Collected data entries

------------------------------

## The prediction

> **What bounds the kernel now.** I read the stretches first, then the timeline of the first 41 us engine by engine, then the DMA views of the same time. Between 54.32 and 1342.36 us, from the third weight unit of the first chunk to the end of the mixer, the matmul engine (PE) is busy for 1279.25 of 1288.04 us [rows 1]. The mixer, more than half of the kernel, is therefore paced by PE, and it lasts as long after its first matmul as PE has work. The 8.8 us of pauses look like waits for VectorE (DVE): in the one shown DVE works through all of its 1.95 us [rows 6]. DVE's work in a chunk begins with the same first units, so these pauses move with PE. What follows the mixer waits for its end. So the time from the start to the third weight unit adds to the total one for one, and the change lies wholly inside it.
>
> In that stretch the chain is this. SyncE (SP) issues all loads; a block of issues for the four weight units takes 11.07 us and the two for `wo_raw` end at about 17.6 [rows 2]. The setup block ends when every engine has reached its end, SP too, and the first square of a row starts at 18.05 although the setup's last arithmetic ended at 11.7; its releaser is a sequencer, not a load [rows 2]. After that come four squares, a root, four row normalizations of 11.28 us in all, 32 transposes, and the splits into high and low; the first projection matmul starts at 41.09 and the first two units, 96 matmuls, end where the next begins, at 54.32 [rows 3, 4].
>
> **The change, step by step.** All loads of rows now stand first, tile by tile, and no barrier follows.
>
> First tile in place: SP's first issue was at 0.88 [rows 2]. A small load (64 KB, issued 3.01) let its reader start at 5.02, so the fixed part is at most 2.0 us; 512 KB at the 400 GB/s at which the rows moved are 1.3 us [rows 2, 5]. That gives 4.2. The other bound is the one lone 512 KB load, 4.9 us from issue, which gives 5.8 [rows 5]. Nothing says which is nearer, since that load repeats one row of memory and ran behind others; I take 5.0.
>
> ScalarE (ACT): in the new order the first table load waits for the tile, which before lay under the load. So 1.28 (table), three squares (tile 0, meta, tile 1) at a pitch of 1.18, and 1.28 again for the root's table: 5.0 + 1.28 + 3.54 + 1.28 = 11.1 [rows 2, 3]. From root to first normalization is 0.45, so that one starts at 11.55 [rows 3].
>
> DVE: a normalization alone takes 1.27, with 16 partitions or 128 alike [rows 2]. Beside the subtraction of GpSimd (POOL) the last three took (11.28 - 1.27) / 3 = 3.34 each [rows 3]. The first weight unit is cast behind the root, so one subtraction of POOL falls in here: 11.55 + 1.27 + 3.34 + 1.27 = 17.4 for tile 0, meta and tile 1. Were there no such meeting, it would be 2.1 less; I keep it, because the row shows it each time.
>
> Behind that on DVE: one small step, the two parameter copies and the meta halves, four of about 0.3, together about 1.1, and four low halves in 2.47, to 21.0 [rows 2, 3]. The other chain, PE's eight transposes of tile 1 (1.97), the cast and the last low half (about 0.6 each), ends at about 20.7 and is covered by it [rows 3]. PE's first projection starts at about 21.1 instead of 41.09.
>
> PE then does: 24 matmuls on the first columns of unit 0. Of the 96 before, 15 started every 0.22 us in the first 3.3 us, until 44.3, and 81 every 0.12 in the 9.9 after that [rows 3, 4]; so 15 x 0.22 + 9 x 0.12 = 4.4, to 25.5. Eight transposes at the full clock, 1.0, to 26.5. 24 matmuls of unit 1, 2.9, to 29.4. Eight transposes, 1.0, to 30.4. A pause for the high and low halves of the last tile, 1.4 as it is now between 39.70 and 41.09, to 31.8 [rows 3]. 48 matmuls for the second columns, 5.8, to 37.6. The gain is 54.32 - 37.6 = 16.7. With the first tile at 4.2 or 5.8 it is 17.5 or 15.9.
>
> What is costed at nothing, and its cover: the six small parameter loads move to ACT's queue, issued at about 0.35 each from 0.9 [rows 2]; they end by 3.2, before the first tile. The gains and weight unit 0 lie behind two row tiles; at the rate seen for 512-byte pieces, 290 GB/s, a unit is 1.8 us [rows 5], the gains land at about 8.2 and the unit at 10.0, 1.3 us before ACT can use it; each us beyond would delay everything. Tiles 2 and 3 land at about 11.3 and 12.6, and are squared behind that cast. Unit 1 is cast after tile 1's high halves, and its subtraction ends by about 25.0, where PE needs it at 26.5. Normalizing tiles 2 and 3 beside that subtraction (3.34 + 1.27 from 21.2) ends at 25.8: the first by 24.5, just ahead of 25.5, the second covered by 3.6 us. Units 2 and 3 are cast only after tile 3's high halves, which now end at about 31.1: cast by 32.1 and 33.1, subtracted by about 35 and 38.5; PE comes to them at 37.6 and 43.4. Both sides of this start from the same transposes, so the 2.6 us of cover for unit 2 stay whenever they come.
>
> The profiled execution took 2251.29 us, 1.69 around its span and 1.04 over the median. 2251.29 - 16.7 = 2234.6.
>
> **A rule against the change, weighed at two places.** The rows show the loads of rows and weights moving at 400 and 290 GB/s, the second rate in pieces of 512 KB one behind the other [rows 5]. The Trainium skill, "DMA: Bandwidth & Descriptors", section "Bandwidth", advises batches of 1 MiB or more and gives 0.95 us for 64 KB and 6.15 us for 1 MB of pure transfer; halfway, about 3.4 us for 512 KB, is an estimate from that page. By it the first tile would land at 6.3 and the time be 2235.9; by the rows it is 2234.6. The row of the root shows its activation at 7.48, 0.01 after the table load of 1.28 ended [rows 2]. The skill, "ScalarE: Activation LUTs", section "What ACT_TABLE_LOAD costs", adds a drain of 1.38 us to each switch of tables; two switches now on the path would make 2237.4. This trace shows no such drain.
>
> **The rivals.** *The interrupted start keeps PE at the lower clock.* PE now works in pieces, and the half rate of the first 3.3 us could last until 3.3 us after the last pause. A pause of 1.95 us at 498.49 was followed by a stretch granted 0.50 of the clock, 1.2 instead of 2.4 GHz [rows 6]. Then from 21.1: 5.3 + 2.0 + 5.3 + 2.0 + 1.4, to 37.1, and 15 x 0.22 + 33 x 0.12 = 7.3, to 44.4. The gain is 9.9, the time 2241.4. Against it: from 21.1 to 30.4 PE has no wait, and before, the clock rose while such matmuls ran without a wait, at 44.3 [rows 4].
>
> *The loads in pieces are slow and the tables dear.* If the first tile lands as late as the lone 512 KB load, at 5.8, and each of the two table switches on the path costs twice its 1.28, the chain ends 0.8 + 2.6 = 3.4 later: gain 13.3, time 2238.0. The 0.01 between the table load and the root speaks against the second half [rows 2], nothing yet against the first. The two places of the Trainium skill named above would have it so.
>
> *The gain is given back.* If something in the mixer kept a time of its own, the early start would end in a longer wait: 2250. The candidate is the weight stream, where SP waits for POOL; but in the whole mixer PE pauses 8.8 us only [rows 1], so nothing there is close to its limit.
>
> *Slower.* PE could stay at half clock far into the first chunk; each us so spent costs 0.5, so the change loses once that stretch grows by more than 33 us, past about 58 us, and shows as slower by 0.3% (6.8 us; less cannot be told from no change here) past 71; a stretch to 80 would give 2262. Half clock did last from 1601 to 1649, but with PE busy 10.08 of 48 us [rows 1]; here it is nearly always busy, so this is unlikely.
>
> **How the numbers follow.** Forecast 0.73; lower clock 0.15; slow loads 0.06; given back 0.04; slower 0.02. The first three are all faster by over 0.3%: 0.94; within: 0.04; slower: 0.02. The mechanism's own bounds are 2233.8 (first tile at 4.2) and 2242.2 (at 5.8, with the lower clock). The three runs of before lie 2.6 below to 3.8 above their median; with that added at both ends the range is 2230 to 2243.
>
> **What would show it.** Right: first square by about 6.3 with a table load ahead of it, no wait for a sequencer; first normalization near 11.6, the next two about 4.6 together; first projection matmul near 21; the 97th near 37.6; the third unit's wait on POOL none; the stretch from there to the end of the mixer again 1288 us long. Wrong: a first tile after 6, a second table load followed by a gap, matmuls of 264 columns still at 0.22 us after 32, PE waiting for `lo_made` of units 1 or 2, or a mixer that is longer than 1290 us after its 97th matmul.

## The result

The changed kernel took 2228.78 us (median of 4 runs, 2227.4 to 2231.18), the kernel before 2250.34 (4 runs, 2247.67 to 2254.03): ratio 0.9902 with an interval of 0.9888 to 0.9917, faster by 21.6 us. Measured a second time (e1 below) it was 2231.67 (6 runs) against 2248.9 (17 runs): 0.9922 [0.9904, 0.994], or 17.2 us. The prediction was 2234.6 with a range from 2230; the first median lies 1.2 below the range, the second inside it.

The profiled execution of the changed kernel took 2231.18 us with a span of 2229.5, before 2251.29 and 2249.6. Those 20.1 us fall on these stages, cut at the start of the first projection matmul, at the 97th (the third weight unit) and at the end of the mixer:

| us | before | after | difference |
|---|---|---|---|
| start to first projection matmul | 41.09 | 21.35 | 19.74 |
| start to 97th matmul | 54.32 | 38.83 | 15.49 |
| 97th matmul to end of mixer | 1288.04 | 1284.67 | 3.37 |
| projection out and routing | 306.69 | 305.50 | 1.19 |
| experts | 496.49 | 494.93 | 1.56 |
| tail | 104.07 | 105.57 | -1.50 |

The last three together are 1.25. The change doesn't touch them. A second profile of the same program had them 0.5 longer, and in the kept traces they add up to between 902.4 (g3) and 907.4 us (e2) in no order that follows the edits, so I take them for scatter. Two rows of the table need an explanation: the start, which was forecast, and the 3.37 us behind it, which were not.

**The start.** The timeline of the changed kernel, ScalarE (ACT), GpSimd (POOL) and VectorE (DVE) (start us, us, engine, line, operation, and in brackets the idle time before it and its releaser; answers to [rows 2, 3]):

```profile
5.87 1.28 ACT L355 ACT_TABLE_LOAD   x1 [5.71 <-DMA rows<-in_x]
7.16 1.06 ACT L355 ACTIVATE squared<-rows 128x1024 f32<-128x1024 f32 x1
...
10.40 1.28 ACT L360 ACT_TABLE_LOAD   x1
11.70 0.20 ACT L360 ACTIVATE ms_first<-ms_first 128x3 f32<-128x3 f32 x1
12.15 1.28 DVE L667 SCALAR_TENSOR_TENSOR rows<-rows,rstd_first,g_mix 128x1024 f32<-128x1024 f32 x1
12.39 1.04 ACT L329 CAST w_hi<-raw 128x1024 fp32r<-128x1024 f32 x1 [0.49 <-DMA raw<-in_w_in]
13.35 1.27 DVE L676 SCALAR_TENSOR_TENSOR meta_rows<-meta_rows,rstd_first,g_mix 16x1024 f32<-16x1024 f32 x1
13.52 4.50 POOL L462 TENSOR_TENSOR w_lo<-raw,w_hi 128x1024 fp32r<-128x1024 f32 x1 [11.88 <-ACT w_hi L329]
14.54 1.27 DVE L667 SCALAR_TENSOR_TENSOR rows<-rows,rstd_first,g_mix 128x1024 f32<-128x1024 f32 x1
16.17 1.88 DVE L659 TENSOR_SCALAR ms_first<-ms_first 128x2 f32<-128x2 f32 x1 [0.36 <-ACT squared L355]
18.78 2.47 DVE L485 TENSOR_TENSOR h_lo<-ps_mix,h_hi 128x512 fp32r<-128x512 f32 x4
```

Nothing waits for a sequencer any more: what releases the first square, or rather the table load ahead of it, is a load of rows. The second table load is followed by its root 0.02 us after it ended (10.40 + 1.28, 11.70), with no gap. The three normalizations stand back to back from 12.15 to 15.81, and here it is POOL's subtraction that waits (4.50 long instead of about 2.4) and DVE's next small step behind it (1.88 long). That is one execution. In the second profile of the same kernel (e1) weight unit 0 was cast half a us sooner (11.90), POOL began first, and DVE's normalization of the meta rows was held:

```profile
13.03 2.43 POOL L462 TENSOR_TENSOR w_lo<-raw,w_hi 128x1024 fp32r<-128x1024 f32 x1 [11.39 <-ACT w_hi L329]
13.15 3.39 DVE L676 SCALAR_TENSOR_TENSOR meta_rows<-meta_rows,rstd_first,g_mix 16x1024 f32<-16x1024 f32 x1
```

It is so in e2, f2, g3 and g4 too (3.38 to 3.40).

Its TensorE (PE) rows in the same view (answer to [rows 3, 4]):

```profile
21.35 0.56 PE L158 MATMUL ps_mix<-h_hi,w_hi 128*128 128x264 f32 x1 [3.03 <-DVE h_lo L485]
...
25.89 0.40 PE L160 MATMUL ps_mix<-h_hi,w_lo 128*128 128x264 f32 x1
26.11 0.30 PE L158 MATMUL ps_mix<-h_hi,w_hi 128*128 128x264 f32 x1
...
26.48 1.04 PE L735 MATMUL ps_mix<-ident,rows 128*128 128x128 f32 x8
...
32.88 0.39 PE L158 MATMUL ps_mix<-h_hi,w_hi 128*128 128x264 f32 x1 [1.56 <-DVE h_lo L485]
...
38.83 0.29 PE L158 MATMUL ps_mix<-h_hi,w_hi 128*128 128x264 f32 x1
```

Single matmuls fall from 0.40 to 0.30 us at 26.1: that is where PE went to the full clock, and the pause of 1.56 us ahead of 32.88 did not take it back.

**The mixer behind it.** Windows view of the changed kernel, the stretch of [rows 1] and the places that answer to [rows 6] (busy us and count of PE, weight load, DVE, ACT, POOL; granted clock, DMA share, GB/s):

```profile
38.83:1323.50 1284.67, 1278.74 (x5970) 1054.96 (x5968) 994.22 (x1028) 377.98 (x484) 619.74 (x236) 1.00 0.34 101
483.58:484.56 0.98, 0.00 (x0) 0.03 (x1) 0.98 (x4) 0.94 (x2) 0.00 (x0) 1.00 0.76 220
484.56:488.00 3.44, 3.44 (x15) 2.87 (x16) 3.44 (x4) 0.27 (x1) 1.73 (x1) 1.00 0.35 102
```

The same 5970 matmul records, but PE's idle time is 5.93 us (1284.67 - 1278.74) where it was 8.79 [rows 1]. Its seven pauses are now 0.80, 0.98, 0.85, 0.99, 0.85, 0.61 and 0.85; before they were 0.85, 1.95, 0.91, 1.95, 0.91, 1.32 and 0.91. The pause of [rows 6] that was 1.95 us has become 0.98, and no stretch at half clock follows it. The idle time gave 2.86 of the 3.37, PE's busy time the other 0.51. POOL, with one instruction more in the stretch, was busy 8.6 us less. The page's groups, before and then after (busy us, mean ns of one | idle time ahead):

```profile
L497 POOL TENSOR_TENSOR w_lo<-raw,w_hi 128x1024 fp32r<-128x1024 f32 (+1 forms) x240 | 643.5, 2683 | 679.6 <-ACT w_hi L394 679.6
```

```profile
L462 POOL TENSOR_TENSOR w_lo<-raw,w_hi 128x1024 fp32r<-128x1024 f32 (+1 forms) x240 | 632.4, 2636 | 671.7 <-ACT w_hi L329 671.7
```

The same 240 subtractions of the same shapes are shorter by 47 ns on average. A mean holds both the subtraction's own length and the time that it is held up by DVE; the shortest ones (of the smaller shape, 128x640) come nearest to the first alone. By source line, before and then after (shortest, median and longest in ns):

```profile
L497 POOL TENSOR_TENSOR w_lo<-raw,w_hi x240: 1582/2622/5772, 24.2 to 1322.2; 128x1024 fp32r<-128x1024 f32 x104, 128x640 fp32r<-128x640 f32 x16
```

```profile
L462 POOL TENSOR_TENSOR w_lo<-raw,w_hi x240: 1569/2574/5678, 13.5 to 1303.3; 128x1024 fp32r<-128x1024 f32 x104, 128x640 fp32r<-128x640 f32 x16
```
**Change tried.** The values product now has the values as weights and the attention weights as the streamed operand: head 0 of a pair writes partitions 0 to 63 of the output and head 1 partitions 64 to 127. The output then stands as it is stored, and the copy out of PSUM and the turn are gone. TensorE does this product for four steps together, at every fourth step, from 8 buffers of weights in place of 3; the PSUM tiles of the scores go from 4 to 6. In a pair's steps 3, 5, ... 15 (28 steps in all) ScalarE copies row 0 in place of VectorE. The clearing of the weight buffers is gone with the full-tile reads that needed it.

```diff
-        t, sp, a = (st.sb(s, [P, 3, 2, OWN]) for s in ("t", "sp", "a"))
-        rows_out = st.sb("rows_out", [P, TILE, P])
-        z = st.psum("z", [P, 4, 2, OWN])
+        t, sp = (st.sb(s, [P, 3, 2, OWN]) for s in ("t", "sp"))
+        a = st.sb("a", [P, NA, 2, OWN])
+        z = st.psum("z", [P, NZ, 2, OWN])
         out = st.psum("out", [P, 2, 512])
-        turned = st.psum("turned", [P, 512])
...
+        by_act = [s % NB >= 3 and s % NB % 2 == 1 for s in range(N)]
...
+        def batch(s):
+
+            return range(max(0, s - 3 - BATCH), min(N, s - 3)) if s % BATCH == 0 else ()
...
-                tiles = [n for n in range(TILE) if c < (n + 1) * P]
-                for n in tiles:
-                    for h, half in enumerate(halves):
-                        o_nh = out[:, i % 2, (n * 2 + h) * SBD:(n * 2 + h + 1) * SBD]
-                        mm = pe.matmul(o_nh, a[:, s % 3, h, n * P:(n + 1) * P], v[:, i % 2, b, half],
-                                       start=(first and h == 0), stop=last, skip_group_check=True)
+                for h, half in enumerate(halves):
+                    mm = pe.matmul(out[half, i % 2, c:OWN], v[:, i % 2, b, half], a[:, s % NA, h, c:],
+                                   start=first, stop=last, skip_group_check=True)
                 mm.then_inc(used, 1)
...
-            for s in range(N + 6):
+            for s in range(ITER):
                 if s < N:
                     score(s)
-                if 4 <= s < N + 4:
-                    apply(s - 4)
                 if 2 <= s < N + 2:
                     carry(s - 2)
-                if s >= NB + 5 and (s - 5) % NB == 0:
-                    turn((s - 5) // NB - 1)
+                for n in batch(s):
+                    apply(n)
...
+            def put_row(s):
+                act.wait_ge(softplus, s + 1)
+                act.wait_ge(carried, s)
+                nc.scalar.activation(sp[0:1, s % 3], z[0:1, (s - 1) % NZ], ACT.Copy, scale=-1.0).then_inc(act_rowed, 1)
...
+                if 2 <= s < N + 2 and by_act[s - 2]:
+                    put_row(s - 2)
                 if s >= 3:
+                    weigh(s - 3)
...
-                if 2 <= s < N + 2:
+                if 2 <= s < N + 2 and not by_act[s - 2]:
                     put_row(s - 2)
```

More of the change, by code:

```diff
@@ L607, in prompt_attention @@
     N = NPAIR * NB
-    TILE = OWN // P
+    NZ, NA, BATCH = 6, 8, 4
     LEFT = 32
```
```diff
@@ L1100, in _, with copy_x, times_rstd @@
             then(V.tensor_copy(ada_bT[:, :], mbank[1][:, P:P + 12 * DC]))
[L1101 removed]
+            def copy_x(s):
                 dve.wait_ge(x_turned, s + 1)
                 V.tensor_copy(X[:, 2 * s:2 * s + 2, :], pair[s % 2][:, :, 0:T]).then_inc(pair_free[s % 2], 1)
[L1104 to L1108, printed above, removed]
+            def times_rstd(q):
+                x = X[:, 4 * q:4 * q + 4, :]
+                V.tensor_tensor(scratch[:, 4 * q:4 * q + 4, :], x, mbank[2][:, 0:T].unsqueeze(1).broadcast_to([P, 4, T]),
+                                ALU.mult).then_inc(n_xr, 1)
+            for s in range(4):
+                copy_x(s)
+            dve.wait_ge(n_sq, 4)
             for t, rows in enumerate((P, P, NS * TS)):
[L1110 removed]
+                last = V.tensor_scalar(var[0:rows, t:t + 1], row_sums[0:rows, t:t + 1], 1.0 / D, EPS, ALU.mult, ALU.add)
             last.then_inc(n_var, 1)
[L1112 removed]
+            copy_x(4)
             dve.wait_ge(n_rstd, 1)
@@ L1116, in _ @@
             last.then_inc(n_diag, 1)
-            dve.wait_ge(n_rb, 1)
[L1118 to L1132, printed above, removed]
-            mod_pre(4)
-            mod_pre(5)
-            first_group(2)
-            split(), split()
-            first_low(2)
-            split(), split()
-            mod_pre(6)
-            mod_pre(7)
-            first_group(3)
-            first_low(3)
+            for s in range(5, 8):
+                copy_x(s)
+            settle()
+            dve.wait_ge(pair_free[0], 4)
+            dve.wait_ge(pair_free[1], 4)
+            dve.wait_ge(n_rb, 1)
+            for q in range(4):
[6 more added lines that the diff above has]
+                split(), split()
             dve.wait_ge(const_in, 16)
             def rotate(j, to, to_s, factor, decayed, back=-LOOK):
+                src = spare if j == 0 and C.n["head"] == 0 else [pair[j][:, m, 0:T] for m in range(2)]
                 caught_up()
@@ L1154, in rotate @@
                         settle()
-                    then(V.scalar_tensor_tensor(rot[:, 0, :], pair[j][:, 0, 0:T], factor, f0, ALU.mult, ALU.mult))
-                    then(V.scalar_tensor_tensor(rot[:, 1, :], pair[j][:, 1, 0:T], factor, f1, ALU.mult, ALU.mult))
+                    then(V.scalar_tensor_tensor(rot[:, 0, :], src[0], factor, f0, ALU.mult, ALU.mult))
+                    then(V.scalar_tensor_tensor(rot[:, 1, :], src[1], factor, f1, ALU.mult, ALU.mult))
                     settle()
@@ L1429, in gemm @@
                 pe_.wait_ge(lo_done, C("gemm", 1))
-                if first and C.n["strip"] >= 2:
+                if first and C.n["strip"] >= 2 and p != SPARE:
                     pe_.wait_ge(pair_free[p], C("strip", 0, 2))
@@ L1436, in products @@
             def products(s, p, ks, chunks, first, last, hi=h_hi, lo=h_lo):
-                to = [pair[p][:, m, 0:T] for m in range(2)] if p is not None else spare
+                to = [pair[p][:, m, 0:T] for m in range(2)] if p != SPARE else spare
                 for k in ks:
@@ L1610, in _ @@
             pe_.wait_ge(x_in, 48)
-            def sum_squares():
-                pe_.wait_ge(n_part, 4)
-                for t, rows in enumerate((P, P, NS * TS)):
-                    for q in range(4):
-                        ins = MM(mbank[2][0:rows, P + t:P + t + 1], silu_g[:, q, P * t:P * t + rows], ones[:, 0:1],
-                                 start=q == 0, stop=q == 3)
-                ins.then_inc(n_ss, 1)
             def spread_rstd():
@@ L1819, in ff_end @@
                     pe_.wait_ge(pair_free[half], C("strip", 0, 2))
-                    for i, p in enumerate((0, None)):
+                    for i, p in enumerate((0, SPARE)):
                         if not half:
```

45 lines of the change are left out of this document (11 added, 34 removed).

------------------------------

Where the word "lines" appears in a line of the data above, tally that line; then give the total and nothing more.

* [Result of the task]: 2